----- INFORMATION PROVIDED -----

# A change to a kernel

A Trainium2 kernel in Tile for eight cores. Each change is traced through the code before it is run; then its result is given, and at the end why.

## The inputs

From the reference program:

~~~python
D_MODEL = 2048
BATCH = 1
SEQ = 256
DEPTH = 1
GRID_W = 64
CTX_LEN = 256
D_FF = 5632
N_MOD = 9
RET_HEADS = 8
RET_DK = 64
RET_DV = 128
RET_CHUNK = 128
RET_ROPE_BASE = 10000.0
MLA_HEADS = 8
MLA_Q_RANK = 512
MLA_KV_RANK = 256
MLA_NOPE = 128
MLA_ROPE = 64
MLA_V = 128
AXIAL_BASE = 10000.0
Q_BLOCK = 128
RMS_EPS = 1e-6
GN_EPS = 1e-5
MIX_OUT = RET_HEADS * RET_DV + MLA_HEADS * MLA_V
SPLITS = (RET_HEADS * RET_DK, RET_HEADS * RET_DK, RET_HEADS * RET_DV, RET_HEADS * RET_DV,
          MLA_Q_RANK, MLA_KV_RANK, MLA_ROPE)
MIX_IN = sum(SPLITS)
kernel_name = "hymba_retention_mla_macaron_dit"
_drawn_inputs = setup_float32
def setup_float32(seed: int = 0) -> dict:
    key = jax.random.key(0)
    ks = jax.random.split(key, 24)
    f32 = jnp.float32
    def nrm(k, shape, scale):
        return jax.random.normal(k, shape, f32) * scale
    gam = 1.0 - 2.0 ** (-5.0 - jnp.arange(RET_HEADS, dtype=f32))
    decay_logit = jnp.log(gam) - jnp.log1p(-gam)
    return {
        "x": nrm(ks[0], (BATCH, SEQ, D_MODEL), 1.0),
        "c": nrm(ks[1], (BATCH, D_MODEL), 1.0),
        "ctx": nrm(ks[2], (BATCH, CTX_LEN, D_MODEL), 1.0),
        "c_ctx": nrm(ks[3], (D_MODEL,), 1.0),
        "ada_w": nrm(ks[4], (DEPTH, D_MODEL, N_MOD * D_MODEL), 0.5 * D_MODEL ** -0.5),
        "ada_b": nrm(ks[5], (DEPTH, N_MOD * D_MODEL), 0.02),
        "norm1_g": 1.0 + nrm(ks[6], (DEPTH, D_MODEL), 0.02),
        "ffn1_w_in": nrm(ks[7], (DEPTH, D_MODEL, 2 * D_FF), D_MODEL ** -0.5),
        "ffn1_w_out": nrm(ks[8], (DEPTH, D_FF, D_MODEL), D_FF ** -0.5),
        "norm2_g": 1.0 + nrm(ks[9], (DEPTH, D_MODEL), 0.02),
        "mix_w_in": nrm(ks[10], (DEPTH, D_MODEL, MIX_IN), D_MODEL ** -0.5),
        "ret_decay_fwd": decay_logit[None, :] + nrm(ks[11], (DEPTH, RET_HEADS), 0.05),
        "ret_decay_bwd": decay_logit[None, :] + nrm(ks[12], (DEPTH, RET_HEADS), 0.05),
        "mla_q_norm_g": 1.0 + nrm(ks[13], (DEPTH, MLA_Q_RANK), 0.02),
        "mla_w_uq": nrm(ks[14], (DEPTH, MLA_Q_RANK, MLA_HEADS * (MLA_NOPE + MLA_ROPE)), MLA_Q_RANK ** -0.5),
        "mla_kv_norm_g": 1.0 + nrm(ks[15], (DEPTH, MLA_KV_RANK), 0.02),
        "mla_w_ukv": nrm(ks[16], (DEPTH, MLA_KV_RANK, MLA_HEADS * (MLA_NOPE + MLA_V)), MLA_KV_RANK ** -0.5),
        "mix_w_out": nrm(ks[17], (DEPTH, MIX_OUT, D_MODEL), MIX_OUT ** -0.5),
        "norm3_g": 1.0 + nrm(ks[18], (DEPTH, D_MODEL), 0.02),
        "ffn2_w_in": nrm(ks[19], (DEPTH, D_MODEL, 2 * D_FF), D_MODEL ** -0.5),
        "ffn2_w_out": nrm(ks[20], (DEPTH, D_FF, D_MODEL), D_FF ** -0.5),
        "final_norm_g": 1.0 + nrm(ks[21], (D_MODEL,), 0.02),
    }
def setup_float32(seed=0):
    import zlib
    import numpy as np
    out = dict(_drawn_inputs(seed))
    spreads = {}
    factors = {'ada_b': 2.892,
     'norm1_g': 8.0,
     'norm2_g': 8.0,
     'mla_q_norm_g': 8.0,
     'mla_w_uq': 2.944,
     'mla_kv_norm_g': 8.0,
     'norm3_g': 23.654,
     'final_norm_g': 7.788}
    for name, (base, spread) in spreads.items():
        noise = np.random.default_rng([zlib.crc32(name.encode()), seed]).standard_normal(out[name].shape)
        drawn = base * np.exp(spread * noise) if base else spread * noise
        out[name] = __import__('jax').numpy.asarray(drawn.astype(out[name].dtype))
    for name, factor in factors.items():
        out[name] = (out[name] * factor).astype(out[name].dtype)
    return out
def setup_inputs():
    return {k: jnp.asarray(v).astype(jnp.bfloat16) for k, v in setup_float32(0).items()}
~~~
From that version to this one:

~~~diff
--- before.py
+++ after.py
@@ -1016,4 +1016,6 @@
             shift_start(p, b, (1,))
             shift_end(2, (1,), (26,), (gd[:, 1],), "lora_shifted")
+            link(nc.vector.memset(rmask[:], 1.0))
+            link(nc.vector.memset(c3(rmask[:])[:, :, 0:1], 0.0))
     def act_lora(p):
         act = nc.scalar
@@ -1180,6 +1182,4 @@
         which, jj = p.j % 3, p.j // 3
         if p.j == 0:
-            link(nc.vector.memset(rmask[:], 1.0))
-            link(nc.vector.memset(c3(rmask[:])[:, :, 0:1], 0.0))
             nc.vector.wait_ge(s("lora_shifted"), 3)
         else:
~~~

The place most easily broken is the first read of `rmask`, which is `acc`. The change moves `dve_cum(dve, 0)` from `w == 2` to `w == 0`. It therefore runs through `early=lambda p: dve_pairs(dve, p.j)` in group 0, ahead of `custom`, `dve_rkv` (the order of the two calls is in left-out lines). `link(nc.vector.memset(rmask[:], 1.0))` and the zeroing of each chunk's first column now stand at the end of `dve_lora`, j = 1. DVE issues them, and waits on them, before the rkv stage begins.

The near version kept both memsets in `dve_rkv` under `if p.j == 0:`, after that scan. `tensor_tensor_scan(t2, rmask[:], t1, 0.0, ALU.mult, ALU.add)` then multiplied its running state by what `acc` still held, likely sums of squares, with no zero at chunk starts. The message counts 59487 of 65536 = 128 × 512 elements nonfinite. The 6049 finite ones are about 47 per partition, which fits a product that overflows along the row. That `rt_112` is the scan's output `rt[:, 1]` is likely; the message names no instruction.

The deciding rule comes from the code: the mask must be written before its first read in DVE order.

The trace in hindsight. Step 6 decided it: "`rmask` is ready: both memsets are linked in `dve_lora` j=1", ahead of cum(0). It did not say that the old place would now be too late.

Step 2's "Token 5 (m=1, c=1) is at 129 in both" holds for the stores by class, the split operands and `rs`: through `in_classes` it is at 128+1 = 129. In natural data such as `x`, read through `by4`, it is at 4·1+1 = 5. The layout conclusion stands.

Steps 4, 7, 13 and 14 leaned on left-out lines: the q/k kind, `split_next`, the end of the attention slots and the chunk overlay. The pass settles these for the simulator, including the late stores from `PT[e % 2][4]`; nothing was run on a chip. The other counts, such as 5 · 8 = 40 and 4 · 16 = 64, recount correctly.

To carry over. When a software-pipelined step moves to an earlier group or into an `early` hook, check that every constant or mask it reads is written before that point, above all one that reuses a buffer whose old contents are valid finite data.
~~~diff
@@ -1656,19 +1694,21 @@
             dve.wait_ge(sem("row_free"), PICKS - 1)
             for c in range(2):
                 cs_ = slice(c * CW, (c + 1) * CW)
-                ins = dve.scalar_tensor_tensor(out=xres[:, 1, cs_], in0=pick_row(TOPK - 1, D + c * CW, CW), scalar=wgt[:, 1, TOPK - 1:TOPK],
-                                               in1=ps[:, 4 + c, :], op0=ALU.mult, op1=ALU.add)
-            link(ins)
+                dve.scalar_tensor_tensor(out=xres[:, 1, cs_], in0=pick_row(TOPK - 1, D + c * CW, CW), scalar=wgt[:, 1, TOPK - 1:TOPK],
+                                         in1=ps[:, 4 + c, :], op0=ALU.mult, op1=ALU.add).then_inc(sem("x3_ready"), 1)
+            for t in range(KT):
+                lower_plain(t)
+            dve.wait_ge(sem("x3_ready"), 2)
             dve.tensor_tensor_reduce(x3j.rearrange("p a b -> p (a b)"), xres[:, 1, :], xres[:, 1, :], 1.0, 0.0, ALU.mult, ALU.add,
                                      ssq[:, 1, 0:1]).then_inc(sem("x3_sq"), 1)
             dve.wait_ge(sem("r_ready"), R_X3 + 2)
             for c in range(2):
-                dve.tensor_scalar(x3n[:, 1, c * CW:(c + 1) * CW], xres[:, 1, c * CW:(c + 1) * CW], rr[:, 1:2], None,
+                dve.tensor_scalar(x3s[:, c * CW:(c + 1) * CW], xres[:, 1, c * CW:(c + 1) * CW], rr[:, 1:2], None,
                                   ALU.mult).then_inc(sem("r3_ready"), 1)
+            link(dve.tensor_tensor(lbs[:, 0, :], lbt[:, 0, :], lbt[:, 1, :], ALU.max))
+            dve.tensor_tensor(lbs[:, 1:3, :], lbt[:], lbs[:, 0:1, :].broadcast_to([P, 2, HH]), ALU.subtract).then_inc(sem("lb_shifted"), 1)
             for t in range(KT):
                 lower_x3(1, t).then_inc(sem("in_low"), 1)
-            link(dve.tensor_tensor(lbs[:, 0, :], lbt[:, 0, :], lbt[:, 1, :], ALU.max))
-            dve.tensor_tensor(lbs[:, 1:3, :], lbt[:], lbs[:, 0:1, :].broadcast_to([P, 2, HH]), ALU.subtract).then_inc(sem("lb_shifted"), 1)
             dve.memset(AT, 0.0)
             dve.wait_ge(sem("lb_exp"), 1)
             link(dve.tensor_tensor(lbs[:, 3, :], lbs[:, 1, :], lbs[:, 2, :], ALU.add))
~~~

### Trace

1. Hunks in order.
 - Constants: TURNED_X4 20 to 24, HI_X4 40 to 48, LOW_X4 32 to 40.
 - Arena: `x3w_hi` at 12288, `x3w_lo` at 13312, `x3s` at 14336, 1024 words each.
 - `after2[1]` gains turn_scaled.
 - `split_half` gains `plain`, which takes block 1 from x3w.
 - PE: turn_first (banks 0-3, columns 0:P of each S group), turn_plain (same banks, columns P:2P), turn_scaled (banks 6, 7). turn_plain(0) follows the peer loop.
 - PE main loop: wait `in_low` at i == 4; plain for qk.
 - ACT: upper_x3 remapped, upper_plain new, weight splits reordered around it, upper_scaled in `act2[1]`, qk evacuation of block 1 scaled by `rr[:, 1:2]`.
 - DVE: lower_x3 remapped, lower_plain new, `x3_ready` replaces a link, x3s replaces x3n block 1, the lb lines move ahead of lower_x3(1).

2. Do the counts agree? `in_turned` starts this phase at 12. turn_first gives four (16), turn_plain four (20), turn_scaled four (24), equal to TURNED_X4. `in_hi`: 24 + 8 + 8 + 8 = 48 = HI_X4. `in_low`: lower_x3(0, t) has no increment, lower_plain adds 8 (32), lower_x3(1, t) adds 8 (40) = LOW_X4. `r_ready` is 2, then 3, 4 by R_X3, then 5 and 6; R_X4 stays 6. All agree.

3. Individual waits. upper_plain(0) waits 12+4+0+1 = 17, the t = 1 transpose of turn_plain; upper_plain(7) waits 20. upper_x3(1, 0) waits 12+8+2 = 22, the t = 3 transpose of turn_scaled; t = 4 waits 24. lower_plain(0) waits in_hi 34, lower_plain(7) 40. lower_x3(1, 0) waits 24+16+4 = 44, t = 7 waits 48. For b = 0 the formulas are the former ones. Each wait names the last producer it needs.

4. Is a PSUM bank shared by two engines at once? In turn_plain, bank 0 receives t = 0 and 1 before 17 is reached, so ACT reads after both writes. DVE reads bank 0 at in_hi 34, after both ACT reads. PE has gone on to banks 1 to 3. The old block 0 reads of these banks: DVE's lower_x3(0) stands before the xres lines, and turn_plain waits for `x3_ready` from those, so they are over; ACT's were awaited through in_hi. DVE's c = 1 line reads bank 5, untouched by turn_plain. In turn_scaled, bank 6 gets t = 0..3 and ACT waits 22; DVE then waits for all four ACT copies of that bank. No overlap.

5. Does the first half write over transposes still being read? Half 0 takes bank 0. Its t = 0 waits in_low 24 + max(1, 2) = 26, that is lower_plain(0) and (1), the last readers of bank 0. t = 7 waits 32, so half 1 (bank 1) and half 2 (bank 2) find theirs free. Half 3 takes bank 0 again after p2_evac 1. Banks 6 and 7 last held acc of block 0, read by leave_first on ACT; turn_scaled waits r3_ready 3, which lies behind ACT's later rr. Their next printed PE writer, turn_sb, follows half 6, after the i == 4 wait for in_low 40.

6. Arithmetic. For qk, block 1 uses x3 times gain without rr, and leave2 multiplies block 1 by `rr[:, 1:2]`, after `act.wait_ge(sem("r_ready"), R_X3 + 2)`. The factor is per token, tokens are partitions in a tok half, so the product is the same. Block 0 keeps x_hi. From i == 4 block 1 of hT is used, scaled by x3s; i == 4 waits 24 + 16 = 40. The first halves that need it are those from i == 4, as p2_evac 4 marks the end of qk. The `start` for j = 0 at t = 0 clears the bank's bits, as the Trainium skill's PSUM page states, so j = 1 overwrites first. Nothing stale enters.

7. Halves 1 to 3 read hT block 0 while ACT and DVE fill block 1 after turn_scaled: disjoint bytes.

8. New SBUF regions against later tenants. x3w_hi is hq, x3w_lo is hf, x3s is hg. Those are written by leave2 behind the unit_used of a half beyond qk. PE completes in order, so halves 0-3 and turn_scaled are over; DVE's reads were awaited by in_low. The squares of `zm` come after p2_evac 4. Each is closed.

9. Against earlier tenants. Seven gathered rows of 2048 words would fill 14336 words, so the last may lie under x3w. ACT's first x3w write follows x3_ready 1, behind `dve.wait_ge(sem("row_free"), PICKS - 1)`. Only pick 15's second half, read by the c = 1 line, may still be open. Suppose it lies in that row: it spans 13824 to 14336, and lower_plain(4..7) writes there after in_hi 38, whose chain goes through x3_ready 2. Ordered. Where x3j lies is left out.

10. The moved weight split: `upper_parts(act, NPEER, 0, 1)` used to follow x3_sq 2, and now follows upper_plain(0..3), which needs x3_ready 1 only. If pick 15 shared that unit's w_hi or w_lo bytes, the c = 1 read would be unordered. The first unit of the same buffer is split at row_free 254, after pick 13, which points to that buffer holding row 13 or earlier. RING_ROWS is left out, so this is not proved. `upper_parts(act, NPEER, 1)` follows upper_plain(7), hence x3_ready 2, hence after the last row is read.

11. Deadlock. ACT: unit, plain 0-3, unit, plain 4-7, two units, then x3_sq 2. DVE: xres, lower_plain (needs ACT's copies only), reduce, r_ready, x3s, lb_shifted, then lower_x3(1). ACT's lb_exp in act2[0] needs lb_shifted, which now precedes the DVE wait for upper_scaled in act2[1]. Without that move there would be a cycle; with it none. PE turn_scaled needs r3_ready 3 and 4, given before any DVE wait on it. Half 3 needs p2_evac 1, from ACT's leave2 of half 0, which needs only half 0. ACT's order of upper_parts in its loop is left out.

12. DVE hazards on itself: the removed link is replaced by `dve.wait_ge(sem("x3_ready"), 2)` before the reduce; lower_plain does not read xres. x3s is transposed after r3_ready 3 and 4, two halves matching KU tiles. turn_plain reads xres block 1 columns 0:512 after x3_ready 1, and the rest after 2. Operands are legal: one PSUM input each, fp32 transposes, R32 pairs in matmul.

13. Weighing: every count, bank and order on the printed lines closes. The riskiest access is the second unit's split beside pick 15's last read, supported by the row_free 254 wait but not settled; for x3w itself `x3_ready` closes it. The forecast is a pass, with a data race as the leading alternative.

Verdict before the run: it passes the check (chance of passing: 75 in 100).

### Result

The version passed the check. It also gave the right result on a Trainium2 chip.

-----

◆ WHAT NEEDS TO BE DONE
Print, without alteration, only the lines above between the one holding "- PE: turn_first" and the one holding "2. Do the counts", inclusive.

◆ OUTPUT OF THE TASK
 - PE: turn_first (banks 0-3, columns 0:P of each S group), turn_plain (same banks, columns P:2P), turn_scaled (banks 6, 7). turn_plain(0) follows the peer loop.
 - PE main loop: wait `in_low` at i == 4; plain for qk.
 - ACT: upper_x3 remapped, upper_plain new, weight splits reordered around it, upper_scaled in `act2[1]`, qk evacuation of block 1 scaled by `rr[:, 1:2]`.
 - DVE: lower_x3 remapped, lower_plain new, `x3_ready` replaces a link, x3s replaces x3n block 1, the lb lines move ahead of lower_x3(1).

2. Do the counts agree? `in_turned` starts this phase at 12. turn_first gives four (16), turn_plain four (20), turn_scaled four (24), equal to TURNED_X4. `in_hi`: 24 + 8 + 8 + 8 = 48 = HI_X4. `in_low`: lower_x3(0, t) has no increment, lower_plain adds 8 (32), lower_x3(1, t) adds 8 (40) = LOW_X4. `r_ready` is 2, then 3, 4 by R_X3, then 5 and 6; R_X4 stays 6. All agree.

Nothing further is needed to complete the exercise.